What is needed :: Only one stretch of the listing below is wanted. Give it again exactly, from the line with "3. Does the" through the line with "- The next pair's".

Given entries ::
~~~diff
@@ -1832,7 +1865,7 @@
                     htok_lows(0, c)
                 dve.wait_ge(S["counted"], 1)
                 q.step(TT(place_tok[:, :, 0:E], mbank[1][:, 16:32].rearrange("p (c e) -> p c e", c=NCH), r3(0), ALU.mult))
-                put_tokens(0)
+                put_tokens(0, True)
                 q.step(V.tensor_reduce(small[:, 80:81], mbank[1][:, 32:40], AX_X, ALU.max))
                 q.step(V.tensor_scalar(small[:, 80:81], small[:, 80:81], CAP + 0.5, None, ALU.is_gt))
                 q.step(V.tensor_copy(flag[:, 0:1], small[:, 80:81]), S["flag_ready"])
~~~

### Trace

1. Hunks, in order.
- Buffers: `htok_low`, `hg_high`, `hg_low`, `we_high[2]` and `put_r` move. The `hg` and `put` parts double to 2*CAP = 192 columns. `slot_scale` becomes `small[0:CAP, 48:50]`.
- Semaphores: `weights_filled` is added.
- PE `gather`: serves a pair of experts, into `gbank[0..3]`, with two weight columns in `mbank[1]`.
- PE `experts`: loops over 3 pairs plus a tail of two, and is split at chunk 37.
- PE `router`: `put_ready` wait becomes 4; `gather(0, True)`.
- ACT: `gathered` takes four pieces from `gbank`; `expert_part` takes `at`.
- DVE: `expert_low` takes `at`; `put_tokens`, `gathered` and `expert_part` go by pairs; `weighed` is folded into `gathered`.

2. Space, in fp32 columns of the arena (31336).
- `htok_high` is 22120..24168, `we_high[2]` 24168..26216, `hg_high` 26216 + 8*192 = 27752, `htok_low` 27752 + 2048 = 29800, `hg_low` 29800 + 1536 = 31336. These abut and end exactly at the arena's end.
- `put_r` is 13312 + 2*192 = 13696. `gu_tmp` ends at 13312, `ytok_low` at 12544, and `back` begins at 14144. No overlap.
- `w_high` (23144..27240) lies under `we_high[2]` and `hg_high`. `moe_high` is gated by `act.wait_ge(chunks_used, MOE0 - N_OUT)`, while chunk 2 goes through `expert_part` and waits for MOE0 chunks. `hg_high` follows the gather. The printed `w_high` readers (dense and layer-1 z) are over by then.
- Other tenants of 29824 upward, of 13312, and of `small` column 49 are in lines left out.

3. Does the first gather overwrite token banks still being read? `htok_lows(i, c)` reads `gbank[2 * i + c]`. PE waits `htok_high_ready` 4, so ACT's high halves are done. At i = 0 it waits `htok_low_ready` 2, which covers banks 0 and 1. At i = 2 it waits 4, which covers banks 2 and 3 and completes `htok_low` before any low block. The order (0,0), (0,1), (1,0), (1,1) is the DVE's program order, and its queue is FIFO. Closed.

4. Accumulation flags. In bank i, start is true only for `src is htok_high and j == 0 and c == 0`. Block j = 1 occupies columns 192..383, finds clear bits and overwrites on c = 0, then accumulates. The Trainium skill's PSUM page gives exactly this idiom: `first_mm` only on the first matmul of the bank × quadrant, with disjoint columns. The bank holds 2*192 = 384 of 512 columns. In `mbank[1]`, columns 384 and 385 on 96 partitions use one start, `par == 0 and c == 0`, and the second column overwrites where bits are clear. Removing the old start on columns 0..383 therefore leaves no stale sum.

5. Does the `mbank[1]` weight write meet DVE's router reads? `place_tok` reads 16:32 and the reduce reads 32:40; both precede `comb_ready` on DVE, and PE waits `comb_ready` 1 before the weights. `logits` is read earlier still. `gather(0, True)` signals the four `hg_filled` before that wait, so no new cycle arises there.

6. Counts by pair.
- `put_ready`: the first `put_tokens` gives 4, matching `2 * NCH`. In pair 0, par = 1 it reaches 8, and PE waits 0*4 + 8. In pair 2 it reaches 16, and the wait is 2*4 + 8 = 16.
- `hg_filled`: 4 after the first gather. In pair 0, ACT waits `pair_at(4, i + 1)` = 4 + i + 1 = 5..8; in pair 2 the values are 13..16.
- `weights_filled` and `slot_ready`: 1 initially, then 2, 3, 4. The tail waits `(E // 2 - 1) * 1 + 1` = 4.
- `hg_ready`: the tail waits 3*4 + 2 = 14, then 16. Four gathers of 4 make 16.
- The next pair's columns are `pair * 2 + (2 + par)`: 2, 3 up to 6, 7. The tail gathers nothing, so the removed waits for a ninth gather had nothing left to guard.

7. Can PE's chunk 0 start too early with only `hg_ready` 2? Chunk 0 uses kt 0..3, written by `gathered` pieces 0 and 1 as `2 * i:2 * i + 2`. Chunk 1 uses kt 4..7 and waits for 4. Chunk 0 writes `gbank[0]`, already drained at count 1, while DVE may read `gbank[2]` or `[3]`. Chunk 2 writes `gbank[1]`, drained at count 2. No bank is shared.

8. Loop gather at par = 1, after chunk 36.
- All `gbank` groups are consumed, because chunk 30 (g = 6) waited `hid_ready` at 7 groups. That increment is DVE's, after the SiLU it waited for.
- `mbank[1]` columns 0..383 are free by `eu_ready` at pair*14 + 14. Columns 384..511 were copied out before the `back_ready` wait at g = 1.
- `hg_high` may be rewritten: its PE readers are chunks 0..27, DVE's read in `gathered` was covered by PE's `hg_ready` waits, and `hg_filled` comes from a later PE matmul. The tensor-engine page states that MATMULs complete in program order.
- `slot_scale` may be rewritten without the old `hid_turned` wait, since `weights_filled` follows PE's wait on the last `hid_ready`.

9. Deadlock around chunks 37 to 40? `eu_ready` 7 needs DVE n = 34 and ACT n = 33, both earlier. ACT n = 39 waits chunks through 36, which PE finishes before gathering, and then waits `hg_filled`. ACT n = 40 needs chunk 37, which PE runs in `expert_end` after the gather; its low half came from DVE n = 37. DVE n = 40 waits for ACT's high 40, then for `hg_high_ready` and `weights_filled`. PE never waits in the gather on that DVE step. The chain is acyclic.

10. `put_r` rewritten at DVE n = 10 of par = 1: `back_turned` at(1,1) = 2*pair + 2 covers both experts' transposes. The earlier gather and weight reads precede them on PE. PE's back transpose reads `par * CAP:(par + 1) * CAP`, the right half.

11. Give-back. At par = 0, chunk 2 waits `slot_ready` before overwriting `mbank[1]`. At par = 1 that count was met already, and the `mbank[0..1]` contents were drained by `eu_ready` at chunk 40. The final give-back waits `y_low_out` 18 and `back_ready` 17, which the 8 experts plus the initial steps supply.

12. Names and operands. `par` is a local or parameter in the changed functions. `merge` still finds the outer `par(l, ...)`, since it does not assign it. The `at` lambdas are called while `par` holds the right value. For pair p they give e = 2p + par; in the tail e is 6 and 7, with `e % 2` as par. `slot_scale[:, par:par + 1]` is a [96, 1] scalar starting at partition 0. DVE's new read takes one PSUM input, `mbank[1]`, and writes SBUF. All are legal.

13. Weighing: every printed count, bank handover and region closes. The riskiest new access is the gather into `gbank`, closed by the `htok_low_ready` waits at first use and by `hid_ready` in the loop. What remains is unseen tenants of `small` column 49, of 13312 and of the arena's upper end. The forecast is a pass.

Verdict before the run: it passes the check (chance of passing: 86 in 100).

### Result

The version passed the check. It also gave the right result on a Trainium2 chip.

Solution to the problem ::
3. Does the first gather overwrite token banks still being read? `htok_lows(i, c)` reads `gbank[2 * i + c]`. PE waits `htok_high_ready` 4, so ACT's high halves are done. At i = 0 it waits `htok_low_ready` 2, which covers banks 0 and 1. At i = 2 it waits 4, which covers banks 2 and 3 and completes `htok_low` before any low block. The order (0,0), (0,1), (1,0), (1,1) is the DVE's program order, and its queue is FIFO. Closed.

4. Accumulation flags. In bank i, start is true only for `src is htok_high and j == 0 and c == 0`. Block j = 1 occupies columns 192..383, finds clear bits and overwrites on c = 0, then accumulates. The Trainium skill's PSUM page gives exactly this idiom: `first_mm` only on the first matmul of the bank × quadrant, with disjoint columns. The bank holds 2*192 = 384 of 512 columns. In `mbank[1]`, columns 384 and 385 on 96 partitions use one start, `par == 0 and c == 0`, and the second column overwrites where bits are clear. Removing the old start on columns 0..383 therefore leaves no stale sum.

5. Does the `mbank[1]` weight write meet DVE's router reads? `place_tok` reads 16:32 and the reduce reads 32:40; both precede `comb_ready` on DVE, and PE waits `comb_ready` 1 before the weights. `logits` is read earlier still. `gather(0, True)` signals the four `hg_filled` before that wait, so no new cycle arises there.

6. Counts by pair.
- `put_ready`: the first `put_tokens` gives 4, matching `2 * NCH`. In pair 0, par = 1 it reaches 8, and PE waits 0*4 + 8. In pair 2 it reaches 16, and the wait is 2*4 + 8 = 16.
- `hg_filled`: 4 after the first gather. In pair 0, ACT waits `pair_at(4, i + 1)` = 4 + i + 1 = 5..8; in pair 2 the values are 13..16.
- `weights_filled` and `slot_ready`: 1 initially, then 2, 3, 4. The tail waits `(E // 2 - 1) * 1 + 1` = 4.
- `hg_ready`: the tail waits 3*4 + 2 = 14, then 16. Four gathers of 4 make 16.
- The next pair's columns are `pair * 2 + (2 + par)`: 2, 3 up to 6, 7. The tail gathers nothing, so the removed waits for a ninth gather had nothing left to guard.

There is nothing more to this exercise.